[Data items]
• • • •
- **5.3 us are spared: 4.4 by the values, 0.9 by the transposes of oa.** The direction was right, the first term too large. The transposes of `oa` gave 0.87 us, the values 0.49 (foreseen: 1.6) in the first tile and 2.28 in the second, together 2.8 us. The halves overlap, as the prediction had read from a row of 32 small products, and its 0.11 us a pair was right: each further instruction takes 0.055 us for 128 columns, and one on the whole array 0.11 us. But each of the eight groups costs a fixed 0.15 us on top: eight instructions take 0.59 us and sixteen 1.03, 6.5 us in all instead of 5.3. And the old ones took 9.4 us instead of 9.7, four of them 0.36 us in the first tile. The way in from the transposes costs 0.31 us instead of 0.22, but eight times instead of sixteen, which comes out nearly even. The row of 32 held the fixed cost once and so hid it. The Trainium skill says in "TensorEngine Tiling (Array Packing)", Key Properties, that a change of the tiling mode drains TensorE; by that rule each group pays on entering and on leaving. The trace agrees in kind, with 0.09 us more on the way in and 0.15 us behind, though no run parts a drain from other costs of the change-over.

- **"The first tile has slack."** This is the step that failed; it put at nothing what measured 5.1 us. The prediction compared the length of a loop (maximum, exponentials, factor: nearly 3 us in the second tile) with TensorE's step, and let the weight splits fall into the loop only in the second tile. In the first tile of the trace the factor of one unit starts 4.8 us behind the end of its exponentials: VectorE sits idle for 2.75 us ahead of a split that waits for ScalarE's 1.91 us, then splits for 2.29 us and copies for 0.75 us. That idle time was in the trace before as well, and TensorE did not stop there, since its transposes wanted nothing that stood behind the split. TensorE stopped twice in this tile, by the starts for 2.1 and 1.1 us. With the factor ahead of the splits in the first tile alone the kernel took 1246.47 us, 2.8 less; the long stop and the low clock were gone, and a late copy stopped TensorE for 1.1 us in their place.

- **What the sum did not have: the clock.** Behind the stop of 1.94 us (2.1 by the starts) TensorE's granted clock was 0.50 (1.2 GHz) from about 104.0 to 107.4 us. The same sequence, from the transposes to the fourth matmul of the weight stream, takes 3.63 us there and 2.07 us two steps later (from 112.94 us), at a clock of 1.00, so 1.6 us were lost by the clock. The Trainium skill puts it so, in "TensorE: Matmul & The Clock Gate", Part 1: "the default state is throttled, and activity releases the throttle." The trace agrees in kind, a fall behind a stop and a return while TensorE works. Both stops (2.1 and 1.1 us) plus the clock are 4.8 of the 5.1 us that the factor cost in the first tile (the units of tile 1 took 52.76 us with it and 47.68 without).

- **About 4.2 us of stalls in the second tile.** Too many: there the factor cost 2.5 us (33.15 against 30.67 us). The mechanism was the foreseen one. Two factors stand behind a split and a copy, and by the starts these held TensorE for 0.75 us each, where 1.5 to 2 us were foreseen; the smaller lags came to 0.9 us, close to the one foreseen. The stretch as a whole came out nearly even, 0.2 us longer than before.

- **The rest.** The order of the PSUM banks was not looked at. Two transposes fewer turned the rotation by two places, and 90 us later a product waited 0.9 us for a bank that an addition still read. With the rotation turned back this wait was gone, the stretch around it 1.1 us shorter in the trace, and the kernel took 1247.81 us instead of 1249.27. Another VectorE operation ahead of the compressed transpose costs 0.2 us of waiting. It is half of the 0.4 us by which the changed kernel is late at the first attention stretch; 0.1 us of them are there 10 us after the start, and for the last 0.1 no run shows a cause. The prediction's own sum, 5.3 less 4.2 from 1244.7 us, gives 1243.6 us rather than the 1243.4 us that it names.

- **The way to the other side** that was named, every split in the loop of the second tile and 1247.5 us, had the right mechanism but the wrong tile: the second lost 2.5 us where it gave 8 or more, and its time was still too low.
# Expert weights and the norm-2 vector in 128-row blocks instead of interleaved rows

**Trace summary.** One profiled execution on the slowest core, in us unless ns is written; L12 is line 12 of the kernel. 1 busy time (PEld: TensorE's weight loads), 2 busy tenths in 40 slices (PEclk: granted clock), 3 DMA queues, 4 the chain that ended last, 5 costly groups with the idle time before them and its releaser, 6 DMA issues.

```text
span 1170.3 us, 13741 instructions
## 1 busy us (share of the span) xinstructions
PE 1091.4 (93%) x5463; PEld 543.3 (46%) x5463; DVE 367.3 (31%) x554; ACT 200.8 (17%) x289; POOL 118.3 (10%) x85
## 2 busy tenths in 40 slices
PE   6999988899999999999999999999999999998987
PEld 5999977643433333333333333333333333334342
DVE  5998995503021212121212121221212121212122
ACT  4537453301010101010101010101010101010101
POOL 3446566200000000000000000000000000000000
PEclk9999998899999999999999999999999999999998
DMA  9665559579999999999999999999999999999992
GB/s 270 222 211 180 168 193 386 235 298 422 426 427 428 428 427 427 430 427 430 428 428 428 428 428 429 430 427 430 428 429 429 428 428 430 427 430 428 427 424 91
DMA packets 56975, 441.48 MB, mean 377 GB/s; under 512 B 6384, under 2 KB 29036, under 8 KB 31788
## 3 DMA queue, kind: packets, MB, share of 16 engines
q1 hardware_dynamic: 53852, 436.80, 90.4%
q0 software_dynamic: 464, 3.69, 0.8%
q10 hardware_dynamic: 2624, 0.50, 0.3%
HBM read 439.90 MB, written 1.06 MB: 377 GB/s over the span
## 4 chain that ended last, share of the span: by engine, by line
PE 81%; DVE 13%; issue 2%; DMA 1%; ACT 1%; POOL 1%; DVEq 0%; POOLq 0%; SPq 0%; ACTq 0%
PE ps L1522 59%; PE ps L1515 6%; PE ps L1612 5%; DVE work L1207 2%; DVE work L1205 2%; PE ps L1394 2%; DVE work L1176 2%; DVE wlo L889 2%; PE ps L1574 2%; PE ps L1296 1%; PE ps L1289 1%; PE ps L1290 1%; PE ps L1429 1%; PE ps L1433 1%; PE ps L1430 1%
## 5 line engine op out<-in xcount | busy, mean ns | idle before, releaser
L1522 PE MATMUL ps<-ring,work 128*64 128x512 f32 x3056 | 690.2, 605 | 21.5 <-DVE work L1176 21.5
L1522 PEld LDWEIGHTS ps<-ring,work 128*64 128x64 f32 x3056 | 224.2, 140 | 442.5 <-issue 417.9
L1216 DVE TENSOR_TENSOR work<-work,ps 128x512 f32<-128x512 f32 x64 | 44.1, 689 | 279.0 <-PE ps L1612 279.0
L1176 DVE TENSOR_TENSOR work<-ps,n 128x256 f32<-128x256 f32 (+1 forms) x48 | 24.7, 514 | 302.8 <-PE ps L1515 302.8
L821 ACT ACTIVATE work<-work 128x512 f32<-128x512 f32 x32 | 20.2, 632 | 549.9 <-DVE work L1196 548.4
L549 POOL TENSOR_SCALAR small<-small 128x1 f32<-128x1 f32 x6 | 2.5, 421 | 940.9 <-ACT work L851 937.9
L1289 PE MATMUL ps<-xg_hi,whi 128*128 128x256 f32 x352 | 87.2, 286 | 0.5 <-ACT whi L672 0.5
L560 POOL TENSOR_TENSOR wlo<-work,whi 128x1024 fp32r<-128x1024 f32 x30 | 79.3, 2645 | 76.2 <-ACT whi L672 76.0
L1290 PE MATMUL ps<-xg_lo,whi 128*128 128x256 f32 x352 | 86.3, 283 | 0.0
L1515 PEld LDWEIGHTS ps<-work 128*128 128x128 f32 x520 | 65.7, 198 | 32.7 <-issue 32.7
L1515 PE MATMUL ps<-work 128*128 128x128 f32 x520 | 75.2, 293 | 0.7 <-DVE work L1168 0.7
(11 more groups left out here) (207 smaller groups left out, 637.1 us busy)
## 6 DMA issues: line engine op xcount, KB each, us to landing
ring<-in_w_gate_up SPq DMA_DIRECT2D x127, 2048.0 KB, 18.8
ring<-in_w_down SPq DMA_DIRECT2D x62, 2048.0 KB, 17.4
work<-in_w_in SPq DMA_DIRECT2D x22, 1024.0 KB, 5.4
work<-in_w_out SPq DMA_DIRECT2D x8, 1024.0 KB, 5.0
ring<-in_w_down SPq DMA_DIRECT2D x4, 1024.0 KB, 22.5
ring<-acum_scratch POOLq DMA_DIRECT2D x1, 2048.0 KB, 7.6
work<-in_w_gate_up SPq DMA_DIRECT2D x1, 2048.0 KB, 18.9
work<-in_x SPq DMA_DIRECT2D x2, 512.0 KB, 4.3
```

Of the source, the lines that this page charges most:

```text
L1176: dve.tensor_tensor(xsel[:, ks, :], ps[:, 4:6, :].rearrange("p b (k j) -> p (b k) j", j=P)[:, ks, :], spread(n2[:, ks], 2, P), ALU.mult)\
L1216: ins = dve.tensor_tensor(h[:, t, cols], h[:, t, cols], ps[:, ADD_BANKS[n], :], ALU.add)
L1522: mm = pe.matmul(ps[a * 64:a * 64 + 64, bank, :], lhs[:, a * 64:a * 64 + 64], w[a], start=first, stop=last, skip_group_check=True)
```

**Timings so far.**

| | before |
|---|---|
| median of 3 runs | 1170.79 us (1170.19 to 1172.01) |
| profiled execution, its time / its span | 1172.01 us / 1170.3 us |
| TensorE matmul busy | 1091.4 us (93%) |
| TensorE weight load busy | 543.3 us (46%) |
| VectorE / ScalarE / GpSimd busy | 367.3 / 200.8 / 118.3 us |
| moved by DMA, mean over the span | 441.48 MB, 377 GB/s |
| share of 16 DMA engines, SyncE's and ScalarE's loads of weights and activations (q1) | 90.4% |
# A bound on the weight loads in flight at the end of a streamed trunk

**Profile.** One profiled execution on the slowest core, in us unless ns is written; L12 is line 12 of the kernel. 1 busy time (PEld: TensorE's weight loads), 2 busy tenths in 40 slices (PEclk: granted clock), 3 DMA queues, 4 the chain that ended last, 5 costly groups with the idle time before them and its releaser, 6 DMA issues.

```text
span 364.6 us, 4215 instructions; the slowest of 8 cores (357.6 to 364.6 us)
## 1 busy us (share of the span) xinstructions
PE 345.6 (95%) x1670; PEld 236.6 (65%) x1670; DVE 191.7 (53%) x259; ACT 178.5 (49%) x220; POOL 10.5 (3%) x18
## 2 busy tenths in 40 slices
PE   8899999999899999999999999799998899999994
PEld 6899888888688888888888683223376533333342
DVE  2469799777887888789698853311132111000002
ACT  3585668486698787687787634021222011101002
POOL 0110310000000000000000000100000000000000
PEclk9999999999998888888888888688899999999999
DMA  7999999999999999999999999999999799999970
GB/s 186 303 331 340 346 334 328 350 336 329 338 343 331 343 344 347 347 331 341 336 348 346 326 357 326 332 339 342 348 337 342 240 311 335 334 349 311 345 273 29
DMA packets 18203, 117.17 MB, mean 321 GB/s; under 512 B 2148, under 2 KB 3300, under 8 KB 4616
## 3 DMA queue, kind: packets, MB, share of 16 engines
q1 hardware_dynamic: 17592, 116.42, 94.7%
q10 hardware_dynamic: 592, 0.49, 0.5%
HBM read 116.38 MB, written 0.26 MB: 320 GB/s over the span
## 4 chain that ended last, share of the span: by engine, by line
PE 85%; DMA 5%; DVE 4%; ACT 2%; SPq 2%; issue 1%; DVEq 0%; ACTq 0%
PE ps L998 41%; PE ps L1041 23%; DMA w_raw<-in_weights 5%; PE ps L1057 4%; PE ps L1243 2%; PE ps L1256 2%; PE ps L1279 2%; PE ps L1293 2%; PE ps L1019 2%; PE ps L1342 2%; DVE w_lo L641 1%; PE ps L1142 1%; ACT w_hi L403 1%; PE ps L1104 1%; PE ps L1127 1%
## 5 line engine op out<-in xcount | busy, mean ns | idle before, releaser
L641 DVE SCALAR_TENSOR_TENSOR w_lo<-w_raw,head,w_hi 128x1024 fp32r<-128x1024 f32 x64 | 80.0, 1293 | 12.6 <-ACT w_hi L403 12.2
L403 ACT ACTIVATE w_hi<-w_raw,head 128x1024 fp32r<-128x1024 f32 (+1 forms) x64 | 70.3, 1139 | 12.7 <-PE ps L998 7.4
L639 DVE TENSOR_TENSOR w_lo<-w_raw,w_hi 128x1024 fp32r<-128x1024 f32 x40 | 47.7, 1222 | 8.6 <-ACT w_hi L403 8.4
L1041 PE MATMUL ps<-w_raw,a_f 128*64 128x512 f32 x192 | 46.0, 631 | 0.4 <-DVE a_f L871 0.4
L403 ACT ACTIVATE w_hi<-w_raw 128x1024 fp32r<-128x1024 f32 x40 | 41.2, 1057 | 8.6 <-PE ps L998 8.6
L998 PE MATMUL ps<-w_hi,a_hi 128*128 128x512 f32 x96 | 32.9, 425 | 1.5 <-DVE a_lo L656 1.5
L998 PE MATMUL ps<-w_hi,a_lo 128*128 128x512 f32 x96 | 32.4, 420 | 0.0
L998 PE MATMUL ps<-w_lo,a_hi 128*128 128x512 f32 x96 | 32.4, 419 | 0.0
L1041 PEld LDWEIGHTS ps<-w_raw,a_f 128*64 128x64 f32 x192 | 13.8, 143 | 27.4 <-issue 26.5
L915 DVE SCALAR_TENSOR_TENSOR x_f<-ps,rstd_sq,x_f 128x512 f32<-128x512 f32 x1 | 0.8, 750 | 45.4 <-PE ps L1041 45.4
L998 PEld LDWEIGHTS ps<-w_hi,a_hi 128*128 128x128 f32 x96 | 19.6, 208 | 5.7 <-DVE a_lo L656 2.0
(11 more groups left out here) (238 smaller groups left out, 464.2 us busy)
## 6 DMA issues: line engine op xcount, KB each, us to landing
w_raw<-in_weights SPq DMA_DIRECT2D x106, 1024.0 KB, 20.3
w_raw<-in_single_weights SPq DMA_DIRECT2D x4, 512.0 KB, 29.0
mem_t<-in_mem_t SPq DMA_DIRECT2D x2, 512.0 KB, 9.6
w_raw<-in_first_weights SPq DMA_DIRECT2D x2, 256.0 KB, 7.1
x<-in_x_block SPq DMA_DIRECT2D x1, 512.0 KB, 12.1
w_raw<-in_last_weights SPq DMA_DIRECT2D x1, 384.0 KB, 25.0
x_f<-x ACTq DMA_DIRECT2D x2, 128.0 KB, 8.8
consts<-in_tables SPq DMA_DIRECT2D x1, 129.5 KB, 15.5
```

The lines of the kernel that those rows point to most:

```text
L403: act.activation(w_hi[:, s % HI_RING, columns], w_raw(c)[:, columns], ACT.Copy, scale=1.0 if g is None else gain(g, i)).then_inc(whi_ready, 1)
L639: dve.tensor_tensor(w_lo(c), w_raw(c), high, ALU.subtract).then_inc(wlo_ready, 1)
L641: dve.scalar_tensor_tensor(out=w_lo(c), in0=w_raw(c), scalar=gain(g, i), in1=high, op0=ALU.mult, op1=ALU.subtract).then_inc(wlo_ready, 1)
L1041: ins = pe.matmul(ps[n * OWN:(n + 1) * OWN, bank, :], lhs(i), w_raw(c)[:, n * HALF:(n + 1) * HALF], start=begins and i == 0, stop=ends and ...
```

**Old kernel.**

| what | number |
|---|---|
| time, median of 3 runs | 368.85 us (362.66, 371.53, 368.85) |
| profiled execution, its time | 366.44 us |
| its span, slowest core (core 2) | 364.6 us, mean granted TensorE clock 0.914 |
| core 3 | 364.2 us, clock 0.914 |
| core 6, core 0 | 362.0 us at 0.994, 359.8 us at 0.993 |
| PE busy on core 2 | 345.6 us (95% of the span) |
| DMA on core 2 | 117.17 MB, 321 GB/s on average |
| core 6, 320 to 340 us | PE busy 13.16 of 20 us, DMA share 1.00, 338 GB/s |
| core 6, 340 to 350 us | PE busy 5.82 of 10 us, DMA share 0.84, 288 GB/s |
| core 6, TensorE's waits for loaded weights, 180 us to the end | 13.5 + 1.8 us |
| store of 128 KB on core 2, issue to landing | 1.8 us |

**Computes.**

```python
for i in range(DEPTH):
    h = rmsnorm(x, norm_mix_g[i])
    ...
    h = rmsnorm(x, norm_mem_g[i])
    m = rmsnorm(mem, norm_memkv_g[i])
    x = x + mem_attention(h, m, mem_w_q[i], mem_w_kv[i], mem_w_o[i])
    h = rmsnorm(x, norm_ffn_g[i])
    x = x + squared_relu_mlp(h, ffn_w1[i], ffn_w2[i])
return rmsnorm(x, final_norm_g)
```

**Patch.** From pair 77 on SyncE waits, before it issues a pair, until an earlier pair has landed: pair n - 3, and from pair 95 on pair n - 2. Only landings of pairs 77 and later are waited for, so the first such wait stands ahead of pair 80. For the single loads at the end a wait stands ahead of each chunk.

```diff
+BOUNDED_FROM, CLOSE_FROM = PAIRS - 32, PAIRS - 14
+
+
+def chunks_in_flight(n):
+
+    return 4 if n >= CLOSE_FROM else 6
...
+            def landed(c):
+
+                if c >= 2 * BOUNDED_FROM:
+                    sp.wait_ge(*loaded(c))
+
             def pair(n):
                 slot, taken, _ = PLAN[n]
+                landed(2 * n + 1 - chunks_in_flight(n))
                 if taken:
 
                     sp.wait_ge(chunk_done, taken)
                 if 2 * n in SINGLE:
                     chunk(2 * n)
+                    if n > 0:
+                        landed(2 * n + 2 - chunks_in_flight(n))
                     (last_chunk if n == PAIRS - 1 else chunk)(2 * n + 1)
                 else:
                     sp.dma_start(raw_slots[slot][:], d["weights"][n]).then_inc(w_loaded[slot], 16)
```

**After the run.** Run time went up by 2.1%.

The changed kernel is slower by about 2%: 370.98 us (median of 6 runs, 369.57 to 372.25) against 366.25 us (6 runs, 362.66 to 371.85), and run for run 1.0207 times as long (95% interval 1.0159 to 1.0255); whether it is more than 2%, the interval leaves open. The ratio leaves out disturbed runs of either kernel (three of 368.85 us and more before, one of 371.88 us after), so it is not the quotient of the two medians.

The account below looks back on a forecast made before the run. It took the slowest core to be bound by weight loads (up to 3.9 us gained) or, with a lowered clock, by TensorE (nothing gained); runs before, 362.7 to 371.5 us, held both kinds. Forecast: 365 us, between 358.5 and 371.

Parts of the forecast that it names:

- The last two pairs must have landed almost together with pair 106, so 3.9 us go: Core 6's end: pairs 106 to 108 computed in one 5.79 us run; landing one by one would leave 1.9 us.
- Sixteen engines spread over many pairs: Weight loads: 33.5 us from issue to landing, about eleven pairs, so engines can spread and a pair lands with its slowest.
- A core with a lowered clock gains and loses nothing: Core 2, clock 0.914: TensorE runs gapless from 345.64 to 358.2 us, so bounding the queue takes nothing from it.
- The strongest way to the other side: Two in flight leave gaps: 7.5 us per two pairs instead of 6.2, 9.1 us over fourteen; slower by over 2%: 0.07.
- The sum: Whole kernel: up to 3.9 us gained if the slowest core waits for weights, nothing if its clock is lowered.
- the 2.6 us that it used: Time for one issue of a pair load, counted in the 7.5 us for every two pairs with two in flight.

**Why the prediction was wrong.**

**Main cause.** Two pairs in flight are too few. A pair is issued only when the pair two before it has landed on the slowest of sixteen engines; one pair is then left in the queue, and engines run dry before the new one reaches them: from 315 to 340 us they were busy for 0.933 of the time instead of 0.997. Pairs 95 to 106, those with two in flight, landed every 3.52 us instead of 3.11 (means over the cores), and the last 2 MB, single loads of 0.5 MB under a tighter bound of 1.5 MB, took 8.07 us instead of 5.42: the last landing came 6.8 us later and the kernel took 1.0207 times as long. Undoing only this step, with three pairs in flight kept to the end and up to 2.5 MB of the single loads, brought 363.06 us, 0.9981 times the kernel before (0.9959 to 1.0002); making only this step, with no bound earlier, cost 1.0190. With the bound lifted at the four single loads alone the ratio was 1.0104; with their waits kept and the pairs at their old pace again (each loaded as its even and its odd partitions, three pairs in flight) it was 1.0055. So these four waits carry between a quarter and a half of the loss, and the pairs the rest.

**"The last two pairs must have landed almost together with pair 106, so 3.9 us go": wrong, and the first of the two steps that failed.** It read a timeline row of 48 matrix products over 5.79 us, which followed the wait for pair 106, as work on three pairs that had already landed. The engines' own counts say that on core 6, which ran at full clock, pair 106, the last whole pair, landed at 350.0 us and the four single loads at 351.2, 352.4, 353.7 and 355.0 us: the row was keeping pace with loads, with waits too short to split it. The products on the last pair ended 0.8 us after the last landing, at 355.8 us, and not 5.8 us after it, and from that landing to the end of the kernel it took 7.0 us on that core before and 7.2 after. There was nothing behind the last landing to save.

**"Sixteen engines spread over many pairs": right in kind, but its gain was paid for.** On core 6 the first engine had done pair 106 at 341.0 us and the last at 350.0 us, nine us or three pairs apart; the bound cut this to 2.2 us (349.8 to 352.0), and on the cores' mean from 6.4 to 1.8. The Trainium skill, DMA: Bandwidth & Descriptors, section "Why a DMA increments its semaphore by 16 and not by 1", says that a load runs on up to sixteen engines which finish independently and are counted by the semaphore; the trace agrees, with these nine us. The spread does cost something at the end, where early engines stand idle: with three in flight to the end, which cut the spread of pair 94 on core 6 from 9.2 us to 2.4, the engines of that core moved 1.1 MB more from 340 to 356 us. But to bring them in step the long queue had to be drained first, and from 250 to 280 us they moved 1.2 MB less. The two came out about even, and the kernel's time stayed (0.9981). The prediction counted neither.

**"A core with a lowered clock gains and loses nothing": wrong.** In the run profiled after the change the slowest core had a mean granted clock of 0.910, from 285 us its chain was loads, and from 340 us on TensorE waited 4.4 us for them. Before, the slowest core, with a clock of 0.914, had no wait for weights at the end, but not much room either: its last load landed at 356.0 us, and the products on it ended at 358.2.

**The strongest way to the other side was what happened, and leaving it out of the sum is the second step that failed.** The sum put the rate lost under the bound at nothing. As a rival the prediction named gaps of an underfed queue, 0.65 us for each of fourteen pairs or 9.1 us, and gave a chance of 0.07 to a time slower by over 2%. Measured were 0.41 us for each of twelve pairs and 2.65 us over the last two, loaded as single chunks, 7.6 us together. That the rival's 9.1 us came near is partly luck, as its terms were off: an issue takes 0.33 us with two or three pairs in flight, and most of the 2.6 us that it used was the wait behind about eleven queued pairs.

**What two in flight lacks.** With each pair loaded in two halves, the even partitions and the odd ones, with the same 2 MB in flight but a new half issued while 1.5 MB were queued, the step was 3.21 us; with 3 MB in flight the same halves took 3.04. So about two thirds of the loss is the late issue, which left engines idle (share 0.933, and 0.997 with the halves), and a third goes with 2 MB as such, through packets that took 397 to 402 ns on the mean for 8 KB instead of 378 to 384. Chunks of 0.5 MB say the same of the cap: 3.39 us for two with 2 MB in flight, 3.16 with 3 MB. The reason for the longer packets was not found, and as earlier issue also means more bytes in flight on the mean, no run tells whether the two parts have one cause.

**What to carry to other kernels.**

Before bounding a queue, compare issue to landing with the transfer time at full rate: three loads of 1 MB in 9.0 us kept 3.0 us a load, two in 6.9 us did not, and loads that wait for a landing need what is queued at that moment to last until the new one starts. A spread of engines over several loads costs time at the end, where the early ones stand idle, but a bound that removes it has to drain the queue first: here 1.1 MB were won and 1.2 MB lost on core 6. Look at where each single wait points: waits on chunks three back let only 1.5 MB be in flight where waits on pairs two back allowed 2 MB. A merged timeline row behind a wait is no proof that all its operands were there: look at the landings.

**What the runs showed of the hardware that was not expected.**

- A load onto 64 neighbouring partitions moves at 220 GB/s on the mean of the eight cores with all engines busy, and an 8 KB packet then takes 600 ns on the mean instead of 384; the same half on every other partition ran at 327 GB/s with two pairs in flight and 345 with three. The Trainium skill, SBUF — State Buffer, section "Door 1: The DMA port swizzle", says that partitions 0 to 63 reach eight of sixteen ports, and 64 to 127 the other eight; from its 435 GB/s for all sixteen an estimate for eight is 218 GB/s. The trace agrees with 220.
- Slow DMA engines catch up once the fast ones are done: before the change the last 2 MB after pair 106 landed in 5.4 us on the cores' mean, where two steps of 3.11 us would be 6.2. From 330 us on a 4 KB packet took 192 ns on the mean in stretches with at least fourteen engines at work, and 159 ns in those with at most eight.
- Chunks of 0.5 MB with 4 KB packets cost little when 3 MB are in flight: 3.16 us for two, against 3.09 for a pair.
• • • •
What to produce: All the lines that hold the word "ACTIVATE" must appear in the answer, copied from the records.

Task response:
L821 ACT ACTIVATE work<-work 128x512 f32<-128x512 f32 x32 | 20.2, 632 | 549.9 <-DVE work L1196 548.4
L403 ACT ACTIVATE w_hi<-w_raw,head 128x1024 fp32r<-128x1024 f32 (+1 forms) x64 | 70.3, 1139 | 12.7 <-PE ps L998 7.4
L403 ACT ACTIVATE w_hi<-w_raw 128x1024 fp32r<-128x1024 f32 x40 | 41.2, 1057 | 8.6 <-PE ps L998 8.6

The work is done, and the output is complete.